Exercise data:
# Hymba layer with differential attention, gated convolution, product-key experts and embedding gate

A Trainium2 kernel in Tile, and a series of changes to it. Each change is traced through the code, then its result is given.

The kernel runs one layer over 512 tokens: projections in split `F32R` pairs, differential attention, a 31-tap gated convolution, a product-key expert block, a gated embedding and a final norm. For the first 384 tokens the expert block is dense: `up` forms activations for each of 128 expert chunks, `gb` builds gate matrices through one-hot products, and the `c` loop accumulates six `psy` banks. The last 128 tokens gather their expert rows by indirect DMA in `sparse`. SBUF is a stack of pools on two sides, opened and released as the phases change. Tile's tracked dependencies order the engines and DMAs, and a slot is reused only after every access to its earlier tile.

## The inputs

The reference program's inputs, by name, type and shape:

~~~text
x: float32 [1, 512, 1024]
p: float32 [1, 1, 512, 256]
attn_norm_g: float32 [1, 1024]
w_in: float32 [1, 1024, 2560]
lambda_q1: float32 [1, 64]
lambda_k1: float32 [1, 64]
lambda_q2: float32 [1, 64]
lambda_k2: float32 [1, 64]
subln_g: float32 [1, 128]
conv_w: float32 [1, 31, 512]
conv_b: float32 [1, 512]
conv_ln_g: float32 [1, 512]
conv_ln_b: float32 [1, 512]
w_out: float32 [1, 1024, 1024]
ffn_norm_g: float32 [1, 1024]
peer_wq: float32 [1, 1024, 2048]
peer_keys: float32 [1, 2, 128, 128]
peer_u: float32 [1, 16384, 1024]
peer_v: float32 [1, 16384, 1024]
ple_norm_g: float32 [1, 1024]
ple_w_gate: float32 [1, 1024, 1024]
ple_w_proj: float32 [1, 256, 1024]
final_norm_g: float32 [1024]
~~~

What the task asks: Output, unchanged, the lines from the line with "peer_u: float32 [1, 16384, 1024]" through the final line of the material.

Response to this task:
peer_u: float32 [1, 16384, 1024]
peer_v: float32 [1, 16384, 1024]
ple_norm_g: float32 [1, 1024]
ple_w_gate: float32 [1, 1024, 1024]
ple_w_proj: float32 [1, 256, 1024]
final_norm_g: float32 [1024]
~~~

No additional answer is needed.